→ Exercise instructions: Give back all of the data exactly. Leave nothing out.

====== Data listing

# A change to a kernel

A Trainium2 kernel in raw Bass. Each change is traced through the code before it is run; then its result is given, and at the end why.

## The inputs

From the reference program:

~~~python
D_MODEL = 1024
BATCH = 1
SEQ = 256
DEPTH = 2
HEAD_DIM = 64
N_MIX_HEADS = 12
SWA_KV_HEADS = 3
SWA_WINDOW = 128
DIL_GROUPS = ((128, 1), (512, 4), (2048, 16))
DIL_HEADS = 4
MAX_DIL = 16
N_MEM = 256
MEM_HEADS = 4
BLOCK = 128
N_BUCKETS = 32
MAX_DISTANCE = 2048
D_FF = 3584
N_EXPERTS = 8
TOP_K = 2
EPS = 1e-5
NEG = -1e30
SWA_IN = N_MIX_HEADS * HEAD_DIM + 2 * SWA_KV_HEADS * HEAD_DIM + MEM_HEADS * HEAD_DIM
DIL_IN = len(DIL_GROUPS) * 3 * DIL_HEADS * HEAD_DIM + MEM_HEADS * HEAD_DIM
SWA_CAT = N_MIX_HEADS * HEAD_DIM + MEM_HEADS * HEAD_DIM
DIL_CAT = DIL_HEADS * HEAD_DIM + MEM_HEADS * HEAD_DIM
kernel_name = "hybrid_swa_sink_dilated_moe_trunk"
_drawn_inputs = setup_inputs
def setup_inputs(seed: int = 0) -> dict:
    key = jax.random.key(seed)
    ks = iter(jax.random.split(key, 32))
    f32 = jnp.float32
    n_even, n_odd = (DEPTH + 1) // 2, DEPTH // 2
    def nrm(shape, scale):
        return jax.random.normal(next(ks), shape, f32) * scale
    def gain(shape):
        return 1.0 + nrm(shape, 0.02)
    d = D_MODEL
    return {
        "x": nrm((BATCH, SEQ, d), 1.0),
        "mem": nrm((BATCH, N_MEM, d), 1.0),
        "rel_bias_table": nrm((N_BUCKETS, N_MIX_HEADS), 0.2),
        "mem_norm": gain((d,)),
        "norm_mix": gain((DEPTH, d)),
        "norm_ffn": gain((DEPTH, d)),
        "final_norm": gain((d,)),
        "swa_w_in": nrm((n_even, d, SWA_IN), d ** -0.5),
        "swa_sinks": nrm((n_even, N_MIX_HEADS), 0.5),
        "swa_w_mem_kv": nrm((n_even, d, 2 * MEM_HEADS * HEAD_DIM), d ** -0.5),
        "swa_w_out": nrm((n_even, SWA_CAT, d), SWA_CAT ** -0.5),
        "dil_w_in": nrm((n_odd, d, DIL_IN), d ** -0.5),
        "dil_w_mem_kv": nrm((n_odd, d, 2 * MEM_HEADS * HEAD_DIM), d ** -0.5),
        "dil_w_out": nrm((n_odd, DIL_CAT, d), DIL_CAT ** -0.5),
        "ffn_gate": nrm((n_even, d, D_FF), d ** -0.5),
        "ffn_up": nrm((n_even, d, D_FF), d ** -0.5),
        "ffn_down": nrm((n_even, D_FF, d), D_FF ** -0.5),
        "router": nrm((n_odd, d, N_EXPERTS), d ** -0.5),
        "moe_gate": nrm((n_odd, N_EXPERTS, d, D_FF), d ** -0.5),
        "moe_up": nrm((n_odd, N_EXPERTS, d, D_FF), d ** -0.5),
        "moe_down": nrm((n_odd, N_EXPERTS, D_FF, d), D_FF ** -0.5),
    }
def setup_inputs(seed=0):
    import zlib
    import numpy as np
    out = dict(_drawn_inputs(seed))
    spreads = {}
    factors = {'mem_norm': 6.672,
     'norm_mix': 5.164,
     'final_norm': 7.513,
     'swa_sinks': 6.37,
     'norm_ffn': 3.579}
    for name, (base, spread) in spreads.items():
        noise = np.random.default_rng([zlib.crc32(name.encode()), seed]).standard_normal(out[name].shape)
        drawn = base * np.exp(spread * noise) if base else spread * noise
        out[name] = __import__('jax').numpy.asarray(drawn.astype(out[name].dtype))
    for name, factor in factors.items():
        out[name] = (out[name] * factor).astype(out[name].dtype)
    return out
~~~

============

→ Exercise result:
# A change to a kernel

A Trainium2 kernel in raw Bass. Each change is traced through the code before it is run; then its result is given, and at the end why.

## The inputs

From the reference program:

~~~python
D_MODEL = 1024
BATCH = 1
SEQ = 256
DEPTH = 2
HEAD_DIM = 64
N_MIX_HEADS = 12
SWA_KV_HEADS = 3
SWA_WINDOW = 128
DIL_GROUPS = ((128, 1), (512, 4), (2048, 16))
DIL_HEADS = 4
MAX_DIL = 16
N_MEM = 256
MEM_HEADS = 4
BLOCK = 128
N_BUCKETS = 32
MAX_DISTANCE = 2048
D_FF = 3584
N_EXPERTS = 8
TOP_K = 2
EPS = 1e-5
NEG = -1e30
SWA_IN = N_MIX_HEADS * HEAD_DIM + 2 * SWA_KV_HEADS * HEAD_DIM + MEM_HEADS * HEAD_DIM
DIL_IN = len(DIL_GROUPS) * 3 * DIL_HEADS * HEAD_DIM + MEM_HEADS * HEAD_DIM
SWA_CAT = N_MIX_HEADS * HEAD_DIM + MEM_HEADS * HEAD_DIM
DIL_CAT = DIL_HEADS * HEAD_DIM + MEM_HEADS * HEAD_DIM
kernel_name = "hybrid_swa_sink_dilated_moe_trunk"
_drawn_inputs = setup_inputs
def setup_inputs(seed: int = 0) -> dict:
    key = jax.random.key(seed)
    ks = iter(jax.random.split(key, 32))
    f32 = jnp.float32
    n_even, n_odd = (DEPTH + 1) // 2, DEPTH // 2
    def nrm(shape, scale):
        return jax.random.normal(next(ks), shape, f32) * scale
    def gain(shape):
        return 1.0 + nrm(shape, 0.02)
    d = D_MODEL
    return {
        "x": nrm((BATCH, SEQ, d), 1.0),
        "mem": nrm((BATCH, N_MEM, d), 1.0),
        "rel_bias_table": nrm((N_BUCKETS, N_MIX_HEADS), 0.2),
        "mem_norm": gain((d,)),
        "norm_mix": gain((DEPTH, d)),
        "norm_ffn": gain((DEPTH, d)),
        "final_norm": gain((d,)),
        "swa_w_in": nrm((n_even, d, SWA_IN), d ** -0.5),
        "swa_sinks": nrm((n_even, N_MIX_HEADS), 0.5),
        "swa_w_mem_kv": nrm((n_even, d, 2 * MEM_HEADS * HEAD_DIM), d ** -0.5),
        "swa_w_out": nrm((n_even, SWA_CAT, d), SWA_CAT ** -0.5),
        "dil_w_in": nrm((n_odd, d, DIL_IN), d ** -0.5),
        "dil_w_mem_kv": nrm((n_odd, d, 2 * MEM_HEADS * HEAD_DIM), d ** -0.5),
        "dil_w_out": nrm((n_odd, DIL_CAT, d), DIL_CAT ** -0.5),
        "ffn_gate": nrm((n_even, d, D_FF), d ** -0.5),
        "ffn_up": nrm((n_even, d, D_FF), d ** -0.5),
        "ffn_down": nrm((n_even, D_FF, d), D_FF ** -0.5),
        "router": nrm((n_odd, d, N_EXPERTS), d ** -0.5),
        "moe_gate": nrm((n_odd, N_EXPERTS, d, D_FF), d ** -0.5),
        "moe_up": nrm((n_odd, N_EXPERTS, d, D_FF), d ** -0.5),
        "moe_down": nrm((n_odd, N_EXPERTS, D_FF, d), D_FF ** -0.5),
    }
def setup_inputs(seed=0):
    import zlib
    import numpy as np
    out = dict(_drawn_inputs(seed))
    spreads = {}
    factors = {'mem_norm': 6.672,
     'norm_mix': 5.164,
     'final_norm': 7.513,
     'swa_sinks': 6.37,
     'norm_ffn': 3.579}
    for name, (base, spread) in spreads.items():
        noise = np.random.default_rng([zlib.crc32(name.encode()), seed]).standard_normal(out[name].shape)
        drawn = base * np.exp(spread * noise) if base else spread * noise
        out[name] = __import__('jax').numpy.asarray(drawn.astype(out[name].dtype))
    for name, factor in factors.items():
        out[name] = (out[name] * factor).astype(out[name].dtype)
    return out
~~~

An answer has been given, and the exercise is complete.